**Task prompt**:
Look through the data below for the line with "m = k // 4, k % 4", and transcribe it exactly together with each line after it up to and including the line with "(k // 4) + 128]". Give nothing else.

**Records supplied**:
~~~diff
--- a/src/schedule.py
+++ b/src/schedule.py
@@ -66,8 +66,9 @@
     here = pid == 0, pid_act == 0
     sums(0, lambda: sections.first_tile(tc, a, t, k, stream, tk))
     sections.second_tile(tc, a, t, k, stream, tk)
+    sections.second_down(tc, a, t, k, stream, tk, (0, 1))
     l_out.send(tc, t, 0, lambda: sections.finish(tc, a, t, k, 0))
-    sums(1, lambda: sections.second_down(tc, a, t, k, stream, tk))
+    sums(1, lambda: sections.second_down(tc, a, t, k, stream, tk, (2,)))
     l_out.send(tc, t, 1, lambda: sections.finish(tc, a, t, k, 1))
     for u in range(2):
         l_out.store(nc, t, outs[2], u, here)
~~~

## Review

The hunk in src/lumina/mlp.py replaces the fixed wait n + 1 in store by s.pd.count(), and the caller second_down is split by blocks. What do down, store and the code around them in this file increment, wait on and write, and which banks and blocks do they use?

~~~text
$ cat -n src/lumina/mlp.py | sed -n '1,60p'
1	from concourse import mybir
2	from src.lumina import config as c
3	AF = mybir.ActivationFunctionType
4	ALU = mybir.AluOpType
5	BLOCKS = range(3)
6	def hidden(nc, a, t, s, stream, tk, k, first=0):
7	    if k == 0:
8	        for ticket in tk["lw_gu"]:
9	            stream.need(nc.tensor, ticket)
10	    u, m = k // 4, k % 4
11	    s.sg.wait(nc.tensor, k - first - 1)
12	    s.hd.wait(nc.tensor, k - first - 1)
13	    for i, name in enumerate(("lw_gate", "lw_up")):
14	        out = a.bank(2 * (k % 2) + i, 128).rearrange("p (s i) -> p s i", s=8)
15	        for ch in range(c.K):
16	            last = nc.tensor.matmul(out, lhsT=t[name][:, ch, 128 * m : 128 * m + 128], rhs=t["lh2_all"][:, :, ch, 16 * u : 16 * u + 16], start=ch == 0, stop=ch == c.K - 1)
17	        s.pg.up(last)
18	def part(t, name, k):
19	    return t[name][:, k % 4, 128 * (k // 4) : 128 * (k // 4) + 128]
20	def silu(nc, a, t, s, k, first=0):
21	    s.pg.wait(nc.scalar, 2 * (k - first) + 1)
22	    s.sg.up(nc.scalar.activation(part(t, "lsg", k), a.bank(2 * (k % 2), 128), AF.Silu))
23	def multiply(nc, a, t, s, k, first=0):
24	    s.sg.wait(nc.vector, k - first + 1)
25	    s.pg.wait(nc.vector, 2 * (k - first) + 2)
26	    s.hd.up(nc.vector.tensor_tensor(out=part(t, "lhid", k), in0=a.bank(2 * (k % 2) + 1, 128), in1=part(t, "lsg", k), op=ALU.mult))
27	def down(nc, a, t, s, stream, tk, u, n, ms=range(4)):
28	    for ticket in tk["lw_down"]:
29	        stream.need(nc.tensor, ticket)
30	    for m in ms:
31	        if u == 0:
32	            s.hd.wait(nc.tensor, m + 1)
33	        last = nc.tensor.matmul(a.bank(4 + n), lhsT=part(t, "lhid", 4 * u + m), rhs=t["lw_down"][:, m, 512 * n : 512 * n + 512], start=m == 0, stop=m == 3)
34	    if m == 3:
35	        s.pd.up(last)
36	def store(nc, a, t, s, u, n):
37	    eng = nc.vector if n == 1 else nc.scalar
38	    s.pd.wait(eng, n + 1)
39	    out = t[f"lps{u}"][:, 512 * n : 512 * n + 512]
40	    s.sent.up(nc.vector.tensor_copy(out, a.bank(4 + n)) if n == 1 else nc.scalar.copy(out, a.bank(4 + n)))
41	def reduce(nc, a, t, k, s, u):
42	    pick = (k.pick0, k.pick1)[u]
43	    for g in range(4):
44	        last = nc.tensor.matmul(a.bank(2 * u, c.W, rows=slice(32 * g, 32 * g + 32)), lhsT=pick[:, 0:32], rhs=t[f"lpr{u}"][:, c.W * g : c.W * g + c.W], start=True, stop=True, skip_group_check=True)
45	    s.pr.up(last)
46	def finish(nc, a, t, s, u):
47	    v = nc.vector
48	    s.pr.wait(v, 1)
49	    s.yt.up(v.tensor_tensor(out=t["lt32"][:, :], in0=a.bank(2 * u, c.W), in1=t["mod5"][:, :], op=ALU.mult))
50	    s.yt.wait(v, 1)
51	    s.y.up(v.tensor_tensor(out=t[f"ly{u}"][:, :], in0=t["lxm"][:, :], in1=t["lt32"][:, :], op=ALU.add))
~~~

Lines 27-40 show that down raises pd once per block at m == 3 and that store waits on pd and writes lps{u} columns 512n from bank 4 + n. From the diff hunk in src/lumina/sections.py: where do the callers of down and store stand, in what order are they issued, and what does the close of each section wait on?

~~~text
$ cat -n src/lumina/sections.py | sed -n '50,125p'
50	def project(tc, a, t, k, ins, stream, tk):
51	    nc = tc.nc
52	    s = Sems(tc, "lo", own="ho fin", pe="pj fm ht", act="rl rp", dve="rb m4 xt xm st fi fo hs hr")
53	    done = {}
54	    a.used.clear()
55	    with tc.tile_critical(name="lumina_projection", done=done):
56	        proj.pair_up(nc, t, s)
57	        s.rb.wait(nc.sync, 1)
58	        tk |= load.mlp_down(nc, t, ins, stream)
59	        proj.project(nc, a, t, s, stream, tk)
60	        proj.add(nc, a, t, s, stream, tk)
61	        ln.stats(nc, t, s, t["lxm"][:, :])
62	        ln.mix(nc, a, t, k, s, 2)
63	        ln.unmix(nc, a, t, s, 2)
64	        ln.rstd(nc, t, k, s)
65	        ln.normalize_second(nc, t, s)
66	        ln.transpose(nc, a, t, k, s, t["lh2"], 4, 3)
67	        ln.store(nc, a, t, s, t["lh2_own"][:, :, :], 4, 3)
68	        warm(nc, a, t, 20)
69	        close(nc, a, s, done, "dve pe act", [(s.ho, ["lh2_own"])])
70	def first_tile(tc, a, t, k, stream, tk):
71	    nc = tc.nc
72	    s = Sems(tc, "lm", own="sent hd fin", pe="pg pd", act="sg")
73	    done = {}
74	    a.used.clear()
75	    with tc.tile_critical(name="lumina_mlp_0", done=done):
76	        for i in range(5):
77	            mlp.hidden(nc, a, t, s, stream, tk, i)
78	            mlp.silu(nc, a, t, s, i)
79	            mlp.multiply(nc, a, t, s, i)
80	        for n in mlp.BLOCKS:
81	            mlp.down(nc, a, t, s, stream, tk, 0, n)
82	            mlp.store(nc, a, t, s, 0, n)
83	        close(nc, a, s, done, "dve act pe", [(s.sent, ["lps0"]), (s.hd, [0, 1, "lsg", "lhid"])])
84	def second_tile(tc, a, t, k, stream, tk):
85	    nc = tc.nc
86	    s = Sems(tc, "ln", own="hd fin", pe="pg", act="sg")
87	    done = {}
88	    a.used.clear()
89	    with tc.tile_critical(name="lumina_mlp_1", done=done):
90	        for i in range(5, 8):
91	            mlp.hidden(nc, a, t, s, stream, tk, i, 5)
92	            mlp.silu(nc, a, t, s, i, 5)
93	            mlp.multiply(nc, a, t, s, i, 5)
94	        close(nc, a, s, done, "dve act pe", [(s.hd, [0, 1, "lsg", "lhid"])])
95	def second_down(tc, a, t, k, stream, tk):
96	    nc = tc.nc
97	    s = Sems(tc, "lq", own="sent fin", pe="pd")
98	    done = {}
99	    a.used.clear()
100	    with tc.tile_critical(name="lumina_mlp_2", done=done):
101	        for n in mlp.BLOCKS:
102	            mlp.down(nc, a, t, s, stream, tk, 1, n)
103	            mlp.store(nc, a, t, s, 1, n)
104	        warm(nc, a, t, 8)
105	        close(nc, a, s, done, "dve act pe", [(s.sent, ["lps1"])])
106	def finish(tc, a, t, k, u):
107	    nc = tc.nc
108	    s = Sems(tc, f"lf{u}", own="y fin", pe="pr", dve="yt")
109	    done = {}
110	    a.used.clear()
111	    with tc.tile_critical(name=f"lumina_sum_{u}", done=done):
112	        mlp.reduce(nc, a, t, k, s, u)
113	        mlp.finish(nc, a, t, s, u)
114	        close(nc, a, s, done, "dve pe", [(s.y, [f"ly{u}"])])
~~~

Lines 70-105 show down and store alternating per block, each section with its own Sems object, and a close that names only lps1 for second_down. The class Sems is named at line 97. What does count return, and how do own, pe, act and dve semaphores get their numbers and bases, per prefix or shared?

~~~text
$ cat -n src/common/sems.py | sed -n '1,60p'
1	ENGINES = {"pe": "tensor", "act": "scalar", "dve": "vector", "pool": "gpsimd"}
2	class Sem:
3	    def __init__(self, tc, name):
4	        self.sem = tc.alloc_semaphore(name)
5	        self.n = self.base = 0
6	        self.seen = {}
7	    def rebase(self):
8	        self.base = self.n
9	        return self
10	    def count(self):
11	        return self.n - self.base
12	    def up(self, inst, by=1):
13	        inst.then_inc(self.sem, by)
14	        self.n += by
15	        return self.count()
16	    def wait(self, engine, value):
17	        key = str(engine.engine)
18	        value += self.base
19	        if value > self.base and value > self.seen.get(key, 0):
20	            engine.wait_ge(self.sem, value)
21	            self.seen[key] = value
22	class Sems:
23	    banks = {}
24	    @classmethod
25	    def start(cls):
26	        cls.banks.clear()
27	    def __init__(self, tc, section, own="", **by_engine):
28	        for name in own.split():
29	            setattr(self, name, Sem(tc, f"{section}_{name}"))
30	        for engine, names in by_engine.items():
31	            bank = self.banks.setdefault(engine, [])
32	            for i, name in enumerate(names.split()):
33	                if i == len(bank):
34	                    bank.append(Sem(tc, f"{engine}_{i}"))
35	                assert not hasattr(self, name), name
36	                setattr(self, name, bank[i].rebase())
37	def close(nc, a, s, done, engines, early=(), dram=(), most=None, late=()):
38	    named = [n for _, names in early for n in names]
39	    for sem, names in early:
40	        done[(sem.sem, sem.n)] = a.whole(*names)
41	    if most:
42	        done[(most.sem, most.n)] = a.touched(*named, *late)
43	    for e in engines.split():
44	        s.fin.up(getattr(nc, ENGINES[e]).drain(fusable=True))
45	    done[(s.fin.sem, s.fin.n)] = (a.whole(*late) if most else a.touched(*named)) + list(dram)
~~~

**Solution for this exercise**:
10	    u, m = k // 4, k % 4
11	    s.sg.wait(nc.tensor, k - first - 1)
12	    s.hd.wait(nc.tensor, k - first - 1)
13	    for i, name in enumerate(("lw_gate", "lw_up")):
14	        out = a.bank(2 * (k % 2) + i, 128).rearrange("p (s i) -> p s i", s=8)
15	        for ch in range(c.K):
16	            last = nc.tensor.matmul(out, lhsT=t[name][:, ch, 128 * m : 128 * m + 128], rhs=t["lh2_all"][:, :, ch, 16 * u : 16 * u + 16], start=ch == 0, stop=ch == c.K - 1)
17	        s.pg.up(last)
18	def part(t, name, k):
19	    return t[name][:, k % 4, 128 * (k // 4) : 128 * (k // 4) + 128]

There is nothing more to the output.